→ **What this task involves**:
Every line below containing the word "term" should be found and copied.

→ **Data for the task**:
= = =

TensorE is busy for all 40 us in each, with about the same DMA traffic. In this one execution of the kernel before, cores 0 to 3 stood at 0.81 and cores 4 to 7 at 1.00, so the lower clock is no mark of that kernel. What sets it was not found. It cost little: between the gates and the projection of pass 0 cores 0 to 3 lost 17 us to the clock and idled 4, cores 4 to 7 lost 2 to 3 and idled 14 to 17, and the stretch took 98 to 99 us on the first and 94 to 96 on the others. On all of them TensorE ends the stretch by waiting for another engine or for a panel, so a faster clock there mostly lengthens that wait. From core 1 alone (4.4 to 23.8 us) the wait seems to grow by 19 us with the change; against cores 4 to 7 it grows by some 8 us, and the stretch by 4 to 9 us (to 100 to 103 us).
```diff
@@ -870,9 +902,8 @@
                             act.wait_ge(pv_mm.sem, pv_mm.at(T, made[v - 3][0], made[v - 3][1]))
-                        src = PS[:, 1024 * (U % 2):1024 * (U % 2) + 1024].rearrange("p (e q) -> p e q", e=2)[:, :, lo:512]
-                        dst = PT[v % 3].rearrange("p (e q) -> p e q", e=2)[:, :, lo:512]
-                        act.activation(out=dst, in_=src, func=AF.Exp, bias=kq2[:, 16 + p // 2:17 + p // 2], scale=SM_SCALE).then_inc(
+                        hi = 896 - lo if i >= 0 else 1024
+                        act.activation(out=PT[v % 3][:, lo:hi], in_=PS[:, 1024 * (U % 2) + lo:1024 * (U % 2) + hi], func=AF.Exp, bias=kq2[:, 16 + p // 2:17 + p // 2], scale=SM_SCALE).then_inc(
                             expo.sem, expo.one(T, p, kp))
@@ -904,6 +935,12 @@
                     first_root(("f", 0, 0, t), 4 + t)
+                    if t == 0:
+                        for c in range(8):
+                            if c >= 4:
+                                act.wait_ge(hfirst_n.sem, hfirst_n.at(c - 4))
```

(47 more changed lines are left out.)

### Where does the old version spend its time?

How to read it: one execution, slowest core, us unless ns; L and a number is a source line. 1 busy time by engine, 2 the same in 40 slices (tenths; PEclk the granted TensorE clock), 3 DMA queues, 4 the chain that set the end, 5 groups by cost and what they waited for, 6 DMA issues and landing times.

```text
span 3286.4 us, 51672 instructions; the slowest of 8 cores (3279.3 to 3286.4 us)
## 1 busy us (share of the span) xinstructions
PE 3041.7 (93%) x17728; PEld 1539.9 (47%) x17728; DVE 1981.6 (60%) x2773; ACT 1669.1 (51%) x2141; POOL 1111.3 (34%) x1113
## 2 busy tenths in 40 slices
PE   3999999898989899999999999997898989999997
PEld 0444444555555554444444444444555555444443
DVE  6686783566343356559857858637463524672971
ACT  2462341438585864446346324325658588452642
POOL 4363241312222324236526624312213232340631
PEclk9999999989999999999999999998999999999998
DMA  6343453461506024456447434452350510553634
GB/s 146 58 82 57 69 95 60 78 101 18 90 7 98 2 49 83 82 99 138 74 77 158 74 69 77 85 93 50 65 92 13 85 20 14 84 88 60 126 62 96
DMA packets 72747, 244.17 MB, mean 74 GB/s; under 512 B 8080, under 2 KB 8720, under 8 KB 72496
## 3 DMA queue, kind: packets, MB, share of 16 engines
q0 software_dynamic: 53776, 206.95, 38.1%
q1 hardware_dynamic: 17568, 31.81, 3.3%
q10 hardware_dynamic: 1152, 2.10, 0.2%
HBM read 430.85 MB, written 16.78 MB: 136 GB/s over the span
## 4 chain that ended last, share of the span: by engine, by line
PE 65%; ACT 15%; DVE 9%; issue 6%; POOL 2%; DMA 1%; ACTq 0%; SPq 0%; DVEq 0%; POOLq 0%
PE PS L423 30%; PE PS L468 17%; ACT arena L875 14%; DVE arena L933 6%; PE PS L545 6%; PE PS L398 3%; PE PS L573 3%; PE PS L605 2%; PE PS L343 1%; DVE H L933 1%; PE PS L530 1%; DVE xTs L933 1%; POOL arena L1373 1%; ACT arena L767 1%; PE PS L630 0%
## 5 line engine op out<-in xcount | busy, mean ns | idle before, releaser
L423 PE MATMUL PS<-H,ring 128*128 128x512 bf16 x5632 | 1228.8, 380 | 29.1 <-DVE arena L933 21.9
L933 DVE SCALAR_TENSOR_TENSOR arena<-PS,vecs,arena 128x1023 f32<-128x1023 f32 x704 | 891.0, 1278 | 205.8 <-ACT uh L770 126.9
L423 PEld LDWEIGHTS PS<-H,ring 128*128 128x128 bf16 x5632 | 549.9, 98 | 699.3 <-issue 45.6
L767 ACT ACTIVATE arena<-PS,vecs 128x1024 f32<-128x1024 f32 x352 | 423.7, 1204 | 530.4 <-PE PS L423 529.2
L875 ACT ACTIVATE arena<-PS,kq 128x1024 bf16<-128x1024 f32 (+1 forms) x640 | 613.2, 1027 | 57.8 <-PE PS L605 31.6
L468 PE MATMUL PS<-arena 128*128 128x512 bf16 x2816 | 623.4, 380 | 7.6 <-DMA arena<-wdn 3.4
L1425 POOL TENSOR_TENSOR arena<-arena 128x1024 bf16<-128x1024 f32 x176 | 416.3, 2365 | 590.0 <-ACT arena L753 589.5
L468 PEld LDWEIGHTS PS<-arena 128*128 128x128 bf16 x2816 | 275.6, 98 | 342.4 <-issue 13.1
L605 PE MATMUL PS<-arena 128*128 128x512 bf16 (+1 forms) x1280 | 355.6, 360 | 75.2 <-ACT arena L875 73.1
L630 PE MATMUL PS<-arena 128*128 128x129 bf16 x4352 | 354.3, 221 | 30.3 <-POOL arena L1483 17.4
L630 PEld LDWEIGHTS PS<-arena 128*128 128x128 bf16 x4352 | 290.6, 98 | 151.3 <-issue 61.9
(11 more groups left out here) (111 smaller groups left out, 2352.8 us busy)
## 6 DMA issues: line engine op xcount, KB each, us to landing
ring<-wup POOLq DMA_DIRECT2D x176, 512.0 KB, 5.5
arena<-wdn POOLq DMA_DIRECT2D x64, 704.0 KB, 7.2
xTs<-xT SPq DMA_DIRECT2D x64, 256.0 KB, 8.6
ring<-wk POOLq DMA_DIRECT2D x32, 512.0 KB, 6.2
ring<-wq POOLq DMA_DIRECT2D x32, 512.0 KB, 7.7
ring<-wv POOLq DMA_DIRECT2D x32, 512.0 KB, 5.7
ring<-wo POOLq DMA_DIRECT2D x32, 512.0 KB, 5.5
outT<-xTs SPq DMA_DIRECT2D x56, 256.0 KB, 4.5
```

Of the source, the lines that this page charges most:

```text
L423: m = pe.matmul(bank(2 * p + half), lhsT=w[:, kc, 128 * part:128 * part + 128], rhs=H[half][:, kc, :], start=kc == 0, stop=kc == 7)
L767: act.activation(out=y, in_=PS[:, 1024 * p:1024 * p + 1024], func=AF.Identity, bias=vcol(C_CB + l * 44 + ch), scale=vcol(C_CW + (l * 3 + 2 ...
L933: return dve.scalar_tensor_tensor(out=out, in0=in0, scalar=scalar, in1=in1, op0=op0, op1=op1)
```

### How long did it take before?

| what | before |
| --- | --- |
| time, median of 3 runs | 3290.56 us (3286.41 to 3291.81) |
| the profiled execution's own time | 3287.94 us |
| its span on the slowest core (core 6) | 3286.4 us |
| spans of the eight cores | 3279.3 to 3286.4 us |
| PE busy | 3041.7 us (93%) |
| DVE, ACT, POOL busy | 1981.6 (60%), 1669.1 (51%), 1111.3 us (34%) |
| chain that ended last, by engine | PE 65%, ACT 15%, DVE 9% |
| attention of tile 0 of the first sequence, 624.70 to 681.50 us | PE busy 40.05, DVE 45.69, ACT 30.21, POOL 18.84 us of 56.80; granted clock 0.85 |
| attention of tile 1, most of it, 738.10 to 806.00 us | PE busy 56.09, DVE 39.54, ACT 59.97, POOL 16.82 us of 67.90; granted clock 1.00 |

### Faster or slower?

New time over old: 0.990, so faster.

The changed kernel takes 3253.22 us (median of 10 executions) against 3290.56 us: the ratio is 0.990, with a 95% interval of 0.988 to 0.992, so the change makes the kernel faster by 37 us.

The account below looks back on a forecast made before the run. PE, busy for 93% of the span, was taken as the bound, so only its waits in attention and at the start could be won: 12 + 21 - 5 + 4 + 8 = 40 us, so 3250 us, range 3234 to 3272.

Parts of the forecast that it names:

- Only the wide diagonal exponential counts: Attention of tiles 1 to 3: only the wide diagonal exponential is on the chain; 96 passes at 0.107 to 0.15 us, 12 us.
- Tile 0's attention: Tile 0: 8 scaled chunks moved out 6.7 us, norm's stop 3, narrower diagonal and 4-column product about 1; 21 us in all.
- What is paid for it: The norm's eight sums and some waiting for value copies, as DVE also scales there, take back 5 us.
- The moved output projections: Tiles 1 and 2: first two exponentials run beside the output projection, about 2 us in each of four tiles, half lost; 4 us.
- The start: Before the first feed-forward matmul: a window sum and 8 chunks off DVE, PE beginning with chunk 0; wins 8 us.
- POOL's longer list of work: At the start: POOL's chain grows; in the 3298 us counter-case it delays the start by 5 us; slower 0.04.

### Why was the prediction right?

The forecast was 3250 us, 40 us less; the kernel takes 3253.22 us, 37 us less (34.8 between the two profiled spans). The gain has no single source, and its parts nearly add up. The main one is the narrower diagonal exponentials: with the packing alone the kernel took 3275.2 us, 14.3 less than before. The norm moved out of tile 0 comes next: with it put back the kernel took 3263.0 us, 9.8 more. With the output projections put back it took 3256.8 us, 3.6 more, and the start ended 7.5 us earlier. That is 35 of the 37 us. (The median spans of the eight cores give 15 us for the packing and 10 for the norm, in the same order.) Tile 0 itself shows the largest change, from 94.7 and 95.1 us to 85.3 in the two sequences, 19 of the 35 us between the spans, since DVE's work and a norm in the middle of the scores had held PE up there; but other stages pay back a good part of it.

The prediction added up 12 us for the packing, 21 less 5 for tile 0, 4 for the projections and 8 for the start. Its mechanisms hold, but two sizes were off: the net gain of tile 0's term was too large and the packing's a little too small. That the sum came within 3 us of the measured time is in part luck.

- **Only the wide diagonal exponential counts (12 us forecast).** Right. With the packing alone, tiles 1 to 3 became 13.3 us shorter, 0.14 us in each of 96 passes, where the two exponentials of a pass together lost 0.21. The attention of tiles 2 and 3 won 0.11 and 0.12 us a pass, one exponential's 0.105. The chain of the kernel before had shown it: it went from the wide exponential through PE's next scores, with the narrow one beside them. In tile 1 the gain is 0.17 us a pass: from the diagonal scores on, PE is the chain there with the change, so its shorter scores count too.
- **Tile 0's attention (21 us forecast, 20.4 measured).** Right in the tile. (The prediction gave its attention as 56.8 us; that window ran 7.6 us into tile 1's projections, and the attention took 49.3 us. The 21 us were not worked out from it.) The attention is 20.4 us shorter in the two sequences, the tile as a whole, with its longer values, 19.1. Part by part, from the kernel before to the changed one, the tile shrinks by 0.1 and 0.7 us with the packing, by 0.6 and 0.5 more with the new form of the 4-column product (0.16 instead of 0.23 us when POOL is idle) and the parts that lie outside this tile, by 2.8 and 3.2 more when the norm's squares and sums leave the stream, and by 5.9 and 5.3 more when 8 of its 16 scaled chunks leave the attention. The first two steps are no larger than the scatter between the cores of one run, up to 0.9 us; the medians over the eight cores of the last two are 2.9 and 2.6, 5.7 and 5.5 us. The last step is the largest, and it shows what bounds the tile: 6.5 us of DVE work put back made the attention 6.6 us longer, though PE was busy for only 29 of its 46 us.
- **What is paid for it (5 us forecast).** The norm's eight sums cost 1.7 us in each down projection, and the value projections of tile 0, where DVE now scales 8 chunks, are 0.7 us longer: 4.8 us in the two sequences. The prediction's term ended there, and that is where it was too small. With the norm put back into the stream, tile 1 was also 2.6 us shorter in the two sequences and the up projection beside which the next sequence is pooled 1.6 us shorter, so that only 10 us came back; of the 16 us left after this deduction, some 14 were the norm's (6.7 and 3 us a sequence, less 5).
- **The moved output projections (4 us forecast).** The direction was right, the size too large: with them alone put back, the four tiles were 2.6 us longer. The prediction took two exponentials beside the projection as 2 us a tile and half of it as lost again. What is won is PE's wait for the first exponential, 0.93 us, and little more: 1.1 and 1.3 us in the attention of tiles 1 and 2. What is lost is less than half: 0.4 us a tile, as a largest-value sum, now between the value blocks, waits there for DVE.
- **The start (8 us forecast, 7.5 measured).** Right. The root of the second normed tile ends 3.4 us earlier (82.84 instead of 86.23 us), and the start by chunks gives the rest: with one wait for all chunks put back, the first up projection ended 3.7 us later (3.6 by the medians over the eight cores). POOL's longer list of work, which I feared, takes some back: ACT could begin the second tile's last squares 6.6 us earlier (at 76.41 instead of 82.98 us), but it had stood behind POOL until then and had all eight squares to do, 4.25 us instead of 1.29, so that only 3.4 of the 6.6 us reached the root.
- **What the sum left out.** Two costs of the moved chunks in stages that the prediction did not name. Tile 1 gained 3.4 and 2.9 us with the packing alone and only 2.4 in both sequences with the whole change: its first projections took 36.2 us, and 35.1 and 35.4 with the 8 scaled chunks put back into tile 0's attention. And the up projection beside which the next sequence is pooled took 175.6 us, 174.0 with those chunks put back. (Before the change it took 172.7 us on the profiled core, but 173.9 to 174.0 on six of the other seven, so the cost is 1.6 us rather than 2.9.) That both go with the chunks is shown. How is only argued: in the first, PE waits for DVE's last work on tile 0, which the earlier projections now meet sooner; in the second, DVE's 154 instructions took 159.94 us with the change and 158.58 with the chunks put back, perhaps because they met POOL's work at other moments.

= = =

→ **Exercise result**:
The prediction added up 12 us for the packing, 21 less 5 for tile 0, 4 for the projections and 8 for the start. Its mechanisms hold, but two sizes were off: the net gain of tile 0's term was too large and the packing's a little too small. That the sum came within 3 us of the measured time is in part luck.
- **What is paid for it (5 us forecast).** The norm's eight sums cost 1.7 us in each down projection, and the value projections of tile 0, where DVE now scales 8 chunks, are 0.7 us longer: 4.8 us in the two sequences. The prediction's term ended there, and that is where it was too small. With the norm put back into the stream, tile 1 was also 2.6 us shorter in the two sequences and the up projection beside which the next sequence is pooled 1.6 us shorter, so that only 10 us came back; of the 16 us left after this deduction, some 14 were the norm's (6.7 and 3 us a sequence, less 5).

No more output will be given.